PROBLEM TO SOLVE → Quote exactly and only this range of lines in the data below: the line that holds "it = igc.transpose(0, 2, 1)" to the line that holds "w_intra = jnp.exp(D - m_t[..., None])", both included.

DATA FOR PROCESSING →
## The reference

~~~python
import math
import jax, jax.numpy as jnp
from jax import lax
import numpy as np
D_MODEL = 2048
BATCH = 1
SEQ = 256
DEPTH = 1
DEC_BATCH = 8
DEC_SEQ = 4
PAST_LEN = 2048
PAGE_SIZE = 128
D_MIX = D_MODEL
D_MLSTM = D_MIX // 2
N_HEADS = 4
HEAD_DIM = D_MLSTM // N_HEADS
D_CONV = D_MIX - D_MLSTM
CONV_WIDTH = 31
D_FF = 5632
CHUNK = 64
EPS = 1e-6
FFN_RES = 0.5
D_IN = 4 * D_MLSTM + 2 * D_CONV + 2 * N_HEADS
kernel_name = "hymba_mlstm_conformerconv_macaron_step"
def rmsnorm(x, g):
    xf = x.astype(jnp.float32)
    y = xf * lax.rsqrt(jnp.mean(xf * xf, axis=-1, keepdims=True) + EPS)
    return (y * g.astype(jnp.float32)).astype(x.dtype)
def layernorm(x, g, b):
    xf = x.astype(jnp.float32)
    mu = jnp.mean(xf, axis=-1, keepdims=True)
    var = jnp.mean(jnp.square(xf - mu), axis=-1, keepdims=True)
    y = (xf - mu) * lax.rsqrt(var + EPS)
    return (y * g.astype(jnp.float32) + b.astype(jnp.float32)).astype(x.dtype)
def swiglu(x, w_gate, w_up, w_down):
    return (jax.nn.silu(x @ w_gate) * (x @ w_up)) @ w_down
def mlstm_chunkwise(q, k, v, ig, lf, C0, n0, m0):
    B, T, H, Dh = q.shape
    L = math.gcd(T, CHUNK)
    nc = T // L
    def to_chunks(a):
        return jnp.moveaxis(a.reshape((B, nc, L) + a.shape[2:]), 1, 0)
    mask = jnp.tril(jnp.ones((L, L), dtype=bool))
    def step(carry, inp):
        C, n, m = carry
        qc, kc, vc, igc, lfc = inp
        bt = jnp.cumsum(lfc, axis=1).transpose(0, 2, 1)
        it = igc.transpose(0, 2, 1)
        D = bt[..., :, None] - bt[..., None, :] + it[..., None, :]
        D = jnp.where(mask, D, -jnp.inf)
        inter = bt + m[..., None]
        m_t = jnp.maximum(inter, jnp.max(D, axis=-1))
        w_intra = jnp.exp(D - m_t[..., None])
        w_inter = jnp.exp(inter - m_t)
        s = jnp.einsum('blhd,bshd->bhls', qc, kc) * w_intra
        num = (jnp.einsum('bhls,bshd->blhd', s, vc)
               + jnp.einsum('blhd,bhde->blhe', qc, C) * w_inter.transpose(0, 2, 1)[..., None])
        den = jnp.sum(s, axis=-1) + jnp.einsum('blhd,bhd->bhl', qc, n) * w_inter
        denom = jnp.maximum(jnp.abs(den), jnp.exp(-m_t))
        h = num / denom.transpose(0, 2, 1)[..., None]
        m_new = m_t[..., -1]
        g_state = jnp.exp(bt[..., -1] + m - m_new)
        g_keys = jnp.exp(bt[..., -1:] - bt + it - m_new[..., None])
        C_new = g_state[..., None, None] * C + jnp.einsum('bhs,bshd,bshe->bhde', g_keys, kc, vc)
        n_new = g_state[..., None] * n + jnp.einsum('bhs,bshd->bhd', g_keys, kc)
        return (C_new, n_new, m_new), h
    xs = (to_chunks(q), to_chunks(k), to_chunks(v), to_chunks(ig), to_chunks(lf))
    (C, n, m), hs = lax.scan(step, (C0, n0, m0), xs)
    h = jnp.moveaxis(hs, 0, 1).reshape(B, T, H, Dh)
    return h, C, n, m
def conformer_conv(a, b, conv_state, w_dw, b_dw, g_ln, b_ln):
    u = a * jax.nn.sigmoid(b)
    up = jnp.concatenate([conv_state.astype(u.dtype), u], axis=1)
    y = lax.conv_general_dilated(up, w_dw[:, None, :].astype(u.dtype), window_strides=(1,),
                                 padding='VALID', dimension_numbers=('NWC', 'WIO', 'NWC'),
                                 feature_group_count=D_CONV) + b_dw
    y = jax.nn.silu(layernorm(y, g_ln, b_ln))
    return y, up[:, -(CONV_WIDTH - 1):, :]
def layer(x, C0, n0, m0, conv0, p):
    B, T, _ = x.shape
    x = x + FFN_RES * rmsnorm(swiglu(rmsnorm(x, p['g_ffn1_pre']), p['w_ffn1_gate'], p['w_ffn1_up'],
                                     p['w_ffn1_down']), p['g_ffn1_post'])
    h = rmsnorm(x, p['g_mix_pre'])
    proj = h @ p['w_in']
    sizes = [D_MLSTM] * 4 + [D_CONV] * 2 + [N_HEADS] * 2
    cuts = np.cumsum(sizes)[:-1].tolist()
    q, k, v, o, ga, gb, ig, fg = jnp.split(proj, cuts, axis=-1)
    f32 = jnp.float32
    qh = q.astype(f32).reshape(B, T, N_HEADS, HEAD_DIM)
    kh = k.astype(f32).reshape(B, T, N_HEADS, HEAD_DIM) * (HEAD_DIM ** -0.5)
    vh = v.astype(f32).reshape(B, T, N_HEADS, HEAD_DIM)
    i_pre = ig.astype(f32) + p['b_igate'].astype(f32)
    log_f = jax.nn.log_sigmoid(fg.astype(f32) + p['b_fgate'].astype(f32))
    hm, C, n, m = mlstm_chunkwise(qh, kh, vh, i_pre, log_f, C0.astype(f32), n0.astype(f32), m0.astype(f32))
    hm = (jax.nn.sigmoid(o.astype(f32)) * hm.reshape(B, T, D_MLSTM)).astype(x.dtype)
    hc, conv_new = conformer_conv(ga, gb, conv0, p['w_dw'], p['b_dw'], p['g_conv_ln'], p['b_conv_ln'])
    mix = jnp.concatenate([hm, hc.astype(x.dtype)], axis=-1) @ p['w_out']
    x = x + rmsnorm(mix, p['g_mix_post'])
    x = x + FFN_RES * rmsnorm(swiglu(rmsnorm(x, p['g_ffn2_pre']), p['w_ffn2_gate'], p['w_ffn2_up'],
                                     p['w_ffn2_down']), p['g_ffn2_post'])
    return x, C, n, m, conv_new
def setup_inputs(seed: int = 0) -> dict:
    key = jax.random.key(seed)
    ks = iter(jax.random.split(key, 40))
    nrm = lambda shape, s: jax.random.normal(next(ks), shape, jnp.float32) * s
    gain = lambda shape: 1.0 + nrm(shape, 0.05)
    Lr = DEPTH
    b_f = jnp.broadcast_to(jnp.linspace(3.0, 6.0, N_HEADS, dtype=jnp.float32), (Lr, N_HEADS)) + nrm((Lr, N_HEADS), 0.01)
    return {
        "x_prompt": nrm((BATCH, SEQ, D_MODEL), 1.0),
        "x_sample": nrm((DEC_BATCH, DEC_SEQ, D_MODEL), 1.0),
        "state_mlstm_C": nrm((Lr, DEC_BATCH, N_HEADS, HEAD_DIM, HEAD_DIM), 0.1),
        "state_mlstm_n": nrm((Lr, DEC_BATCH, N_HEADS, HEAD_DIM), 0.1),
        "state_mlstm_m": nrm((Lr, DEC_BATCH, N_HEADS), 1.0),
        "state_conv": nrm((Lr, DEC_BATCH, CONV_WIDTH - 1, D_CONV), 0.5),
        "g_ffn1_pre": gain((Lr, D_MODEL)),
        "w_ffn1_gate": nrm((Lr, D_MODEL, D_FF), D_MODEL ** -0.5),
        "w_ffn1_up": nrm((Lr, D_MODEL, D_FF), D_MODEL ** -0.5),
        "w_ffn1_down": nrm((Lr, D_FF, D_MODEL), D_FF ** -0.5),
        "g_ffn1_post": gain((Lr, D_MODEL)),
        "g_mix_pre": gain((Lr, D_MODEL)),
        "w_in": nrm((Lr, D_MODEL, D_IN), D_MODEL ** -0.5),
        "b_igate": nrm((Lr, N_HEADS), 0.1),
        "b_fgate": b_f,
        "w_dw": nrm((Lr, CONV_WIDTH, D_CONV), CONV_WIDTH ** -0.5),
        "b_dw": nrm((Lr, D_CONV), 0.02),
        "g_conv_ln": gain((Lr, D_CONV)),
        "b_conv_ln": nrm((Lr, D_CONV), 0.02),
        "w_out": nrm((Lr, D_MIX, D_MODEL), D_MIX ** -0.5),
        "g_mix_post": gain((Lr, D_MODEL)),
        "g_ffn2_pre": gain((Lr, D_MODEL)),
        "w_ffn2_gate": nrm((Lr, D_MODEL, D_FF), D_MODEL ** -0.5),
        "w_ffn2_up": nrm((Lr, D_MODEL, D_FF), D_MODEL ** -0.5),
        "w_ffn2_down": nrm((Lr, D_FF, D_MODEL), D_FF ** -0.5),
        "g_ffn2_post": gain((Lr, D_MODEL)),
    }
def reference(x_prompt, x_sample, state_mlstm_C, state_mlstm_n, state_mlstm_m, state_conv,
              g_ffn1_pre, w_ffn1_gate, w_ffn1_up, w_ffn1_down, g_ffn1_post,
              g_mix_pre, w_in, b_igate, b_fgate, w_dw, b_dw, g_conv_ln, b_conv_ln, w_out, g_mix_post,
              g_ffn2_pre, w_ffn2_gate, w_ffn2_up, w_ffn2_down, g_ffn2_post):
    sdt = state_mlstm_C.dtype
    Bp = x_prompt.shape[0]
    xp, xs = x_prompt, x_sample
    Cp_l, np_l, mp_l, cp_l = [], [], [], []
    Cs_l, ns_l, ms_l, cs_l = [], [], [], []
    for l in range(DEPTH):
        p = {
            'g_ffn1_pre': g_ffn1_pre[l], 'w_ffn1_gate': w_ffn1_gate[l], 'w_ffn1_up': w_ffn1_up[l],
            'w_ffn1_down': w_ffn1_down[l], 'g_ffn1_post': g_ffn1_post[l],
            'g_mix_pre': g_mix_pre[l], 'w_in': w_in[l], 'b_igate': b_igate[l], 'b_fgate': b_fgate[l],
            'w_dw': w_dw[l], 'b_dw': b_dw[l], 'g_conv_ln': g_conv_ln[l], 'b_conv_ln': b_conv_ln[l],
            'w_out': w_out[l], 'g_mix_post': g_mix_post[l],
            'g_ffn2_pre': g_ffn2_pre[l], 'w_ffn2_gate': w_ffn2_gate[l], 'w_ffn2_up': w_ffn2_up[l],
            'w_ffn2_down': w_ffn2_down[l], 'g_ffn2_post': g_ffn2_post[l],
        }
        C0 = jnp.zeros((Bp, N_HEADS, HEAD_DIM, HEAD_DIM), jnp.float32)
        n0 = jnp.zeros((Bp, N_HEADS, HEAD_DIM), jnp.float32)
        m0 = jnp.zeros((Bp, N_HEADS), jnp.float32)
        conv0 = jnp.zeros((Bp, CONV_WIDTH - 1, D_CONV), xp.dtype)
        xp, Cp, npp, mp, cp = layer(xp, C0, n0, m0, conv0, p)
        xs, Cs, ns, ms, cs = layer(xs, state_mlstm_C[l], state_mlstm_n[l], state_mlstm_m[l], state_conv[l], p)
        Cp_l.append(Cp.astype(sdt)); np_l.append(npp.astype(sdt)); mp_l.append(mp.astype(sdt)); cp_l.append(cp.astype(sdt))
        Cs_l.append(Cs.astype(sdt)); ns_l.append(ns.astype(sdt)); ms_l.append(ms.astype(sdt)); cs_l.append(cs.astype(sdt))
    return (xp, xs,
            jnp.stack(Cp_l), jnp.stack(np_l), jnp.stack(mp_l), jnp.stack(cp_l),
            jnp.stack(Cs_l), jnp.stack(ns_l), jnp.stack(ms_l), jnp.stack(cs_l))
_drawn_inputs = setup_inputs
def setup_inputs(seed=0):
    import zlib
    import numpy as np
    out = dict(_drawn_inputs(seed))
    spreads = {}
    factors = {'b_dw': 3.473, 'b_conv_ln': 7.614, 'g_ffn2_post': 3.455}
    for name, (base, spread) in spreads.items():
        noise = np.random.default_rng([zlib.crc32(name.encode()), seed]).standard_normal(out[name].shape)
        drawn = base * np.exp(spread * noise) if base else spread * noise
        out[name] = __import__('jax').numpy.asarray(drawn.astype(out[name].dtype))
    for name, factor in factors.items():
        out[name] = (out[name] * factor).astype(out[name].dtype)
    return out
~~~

--

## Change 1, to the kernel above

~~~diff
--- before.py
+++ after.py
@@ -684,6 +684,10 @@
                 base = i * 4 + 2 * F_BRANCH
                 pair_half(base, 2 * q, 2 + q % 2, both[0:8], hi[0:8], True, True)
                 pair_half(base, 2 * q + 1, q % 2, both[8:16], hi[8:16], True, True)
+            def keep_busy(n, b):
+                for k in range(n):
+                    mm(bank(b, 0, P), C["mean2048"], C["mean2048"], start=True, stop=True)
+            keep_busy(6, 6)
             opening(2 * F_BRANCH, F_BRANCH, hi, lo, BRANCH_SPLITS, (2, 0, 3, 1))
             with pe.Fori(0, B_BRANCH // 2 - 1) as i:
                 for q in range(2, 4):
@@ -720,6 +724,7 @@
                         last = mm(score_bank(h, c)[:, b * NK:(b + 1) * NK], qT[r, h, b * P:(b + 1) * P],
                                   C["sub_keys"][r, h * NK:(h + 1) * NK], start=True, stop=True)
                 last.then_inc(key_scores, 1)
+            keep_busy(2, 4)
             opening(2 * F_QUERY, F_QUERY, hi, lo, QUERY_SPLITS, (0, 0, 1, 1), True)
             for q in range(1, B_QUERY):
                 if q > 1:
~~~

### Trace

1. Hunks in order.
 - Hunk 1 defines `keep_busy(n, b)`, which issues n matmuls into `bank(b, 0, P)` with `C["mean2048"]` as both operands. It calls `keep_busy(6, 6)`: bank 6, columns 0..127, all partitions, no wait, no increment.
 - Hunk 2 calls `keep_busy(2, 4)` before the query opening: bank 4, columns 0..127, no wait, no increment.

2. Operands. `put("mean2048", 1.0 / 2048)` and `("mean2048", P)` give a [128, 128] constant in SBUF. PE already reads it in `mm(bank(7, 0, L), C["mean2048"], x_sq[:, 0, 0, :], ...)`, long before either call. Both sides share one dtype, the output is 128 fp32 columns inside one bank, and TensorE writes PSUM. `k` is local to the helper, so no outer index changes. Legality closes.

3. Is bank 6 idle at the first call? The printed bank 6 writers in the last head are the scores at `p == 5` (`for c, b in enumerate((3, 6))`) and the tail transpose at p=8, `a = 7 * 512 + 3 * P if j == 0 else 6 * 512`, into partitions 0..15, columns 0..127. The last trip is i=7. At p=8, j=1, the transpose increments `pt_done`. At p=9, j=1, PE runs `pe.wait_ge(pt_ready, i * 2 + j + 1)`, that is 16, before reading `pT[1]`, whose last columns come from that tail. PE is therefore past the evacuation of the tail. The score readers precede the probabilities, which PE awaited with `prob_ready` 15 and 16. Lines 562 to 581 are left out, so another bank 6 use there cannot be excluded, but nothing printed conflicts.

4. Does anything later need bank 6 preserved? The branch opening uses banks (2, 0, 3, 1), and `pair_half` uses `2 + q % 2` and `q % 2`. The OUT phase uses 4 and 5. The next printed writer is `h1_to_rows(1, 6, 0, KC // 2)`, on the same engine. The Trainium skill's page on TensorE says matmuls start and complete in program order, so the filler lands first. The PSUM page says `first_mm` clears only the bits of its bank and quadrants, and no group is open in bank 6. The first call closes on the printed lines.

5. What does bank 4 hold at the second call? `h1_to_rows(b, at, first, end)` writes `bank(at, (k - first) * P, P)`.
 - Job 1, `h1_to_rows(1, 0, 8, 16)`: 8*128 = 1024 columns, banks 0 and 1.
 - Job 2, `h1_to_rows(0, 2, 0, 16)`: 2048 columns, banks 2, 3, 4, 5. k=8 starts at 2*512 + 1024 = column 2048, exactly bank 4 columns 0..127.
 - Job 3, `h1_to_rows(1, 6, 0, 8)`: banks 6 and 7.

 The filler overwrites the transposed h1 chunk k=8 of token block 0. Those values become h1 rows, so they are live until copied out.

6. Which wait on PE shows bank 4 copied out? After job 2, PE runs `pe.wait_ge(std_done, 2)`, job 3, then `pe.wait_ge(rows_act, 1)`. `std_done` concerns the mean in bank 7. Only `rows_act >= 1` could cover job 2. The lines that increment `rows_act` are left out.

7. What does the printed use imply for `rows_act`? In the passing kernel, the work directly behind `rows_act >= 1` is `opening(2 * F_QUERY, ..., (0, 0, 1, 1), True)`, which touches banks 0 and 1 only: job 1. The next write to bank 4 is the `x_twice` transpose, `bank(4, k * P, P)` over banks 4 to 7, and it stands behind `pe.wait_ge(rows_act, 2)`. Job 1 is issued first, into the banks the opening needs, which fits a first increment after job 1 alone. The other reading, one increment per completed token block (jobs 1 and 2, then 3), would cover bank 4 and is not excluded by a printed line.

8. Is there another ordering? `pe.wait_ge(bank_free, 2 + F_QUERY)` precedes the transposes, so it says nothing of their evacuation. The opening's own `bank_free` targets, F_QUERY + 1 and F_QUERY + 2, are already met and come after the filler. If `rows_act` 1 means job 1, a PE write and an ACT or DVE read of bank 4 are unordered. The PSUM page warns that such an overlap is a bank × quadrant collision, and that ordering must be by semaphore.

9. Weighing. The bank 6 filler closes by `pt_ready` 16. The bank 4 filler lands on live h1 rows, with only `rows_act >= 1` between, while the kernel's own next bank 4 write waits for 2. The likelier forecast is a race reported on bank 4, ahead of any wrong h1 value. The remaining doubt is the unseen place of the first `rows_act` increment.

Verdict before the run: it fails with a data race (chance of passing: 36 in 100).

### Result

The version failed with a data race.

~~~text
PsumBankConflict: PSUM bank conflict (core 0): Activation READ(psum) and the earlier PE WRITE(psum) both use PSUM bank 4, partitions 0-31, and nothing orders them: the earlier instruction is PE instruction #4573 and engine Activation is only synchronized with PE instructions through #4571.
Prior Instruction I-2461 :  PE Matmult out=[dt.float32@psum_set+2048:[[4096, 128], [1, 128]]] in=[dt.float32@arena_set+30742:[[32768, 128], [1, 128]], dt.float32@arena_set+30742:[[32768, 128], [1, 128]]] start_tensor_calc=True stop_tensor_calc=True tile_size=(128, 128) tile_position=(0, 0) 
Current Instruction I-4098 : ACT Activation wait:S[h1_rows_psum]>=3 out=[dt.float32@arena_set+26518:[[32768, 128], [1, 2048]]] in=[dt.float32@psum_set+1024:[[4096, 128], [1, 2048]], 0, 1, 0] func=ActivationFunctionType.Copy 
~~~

RESULT OF THIS TASK →
        it = igc.transpose(0, 2, 1)
        D = bt[..., :, None] - bt[..., None, :] + it[..., None, :]
        D = jnp.where(mask, D, -jnp.inf)
        inter = bt + m[..., None]
        m_t = jnp.maximum(inter, jnp.max(D, axis=-1))
        w_intra = jnp.exp(D - m_t[..., None])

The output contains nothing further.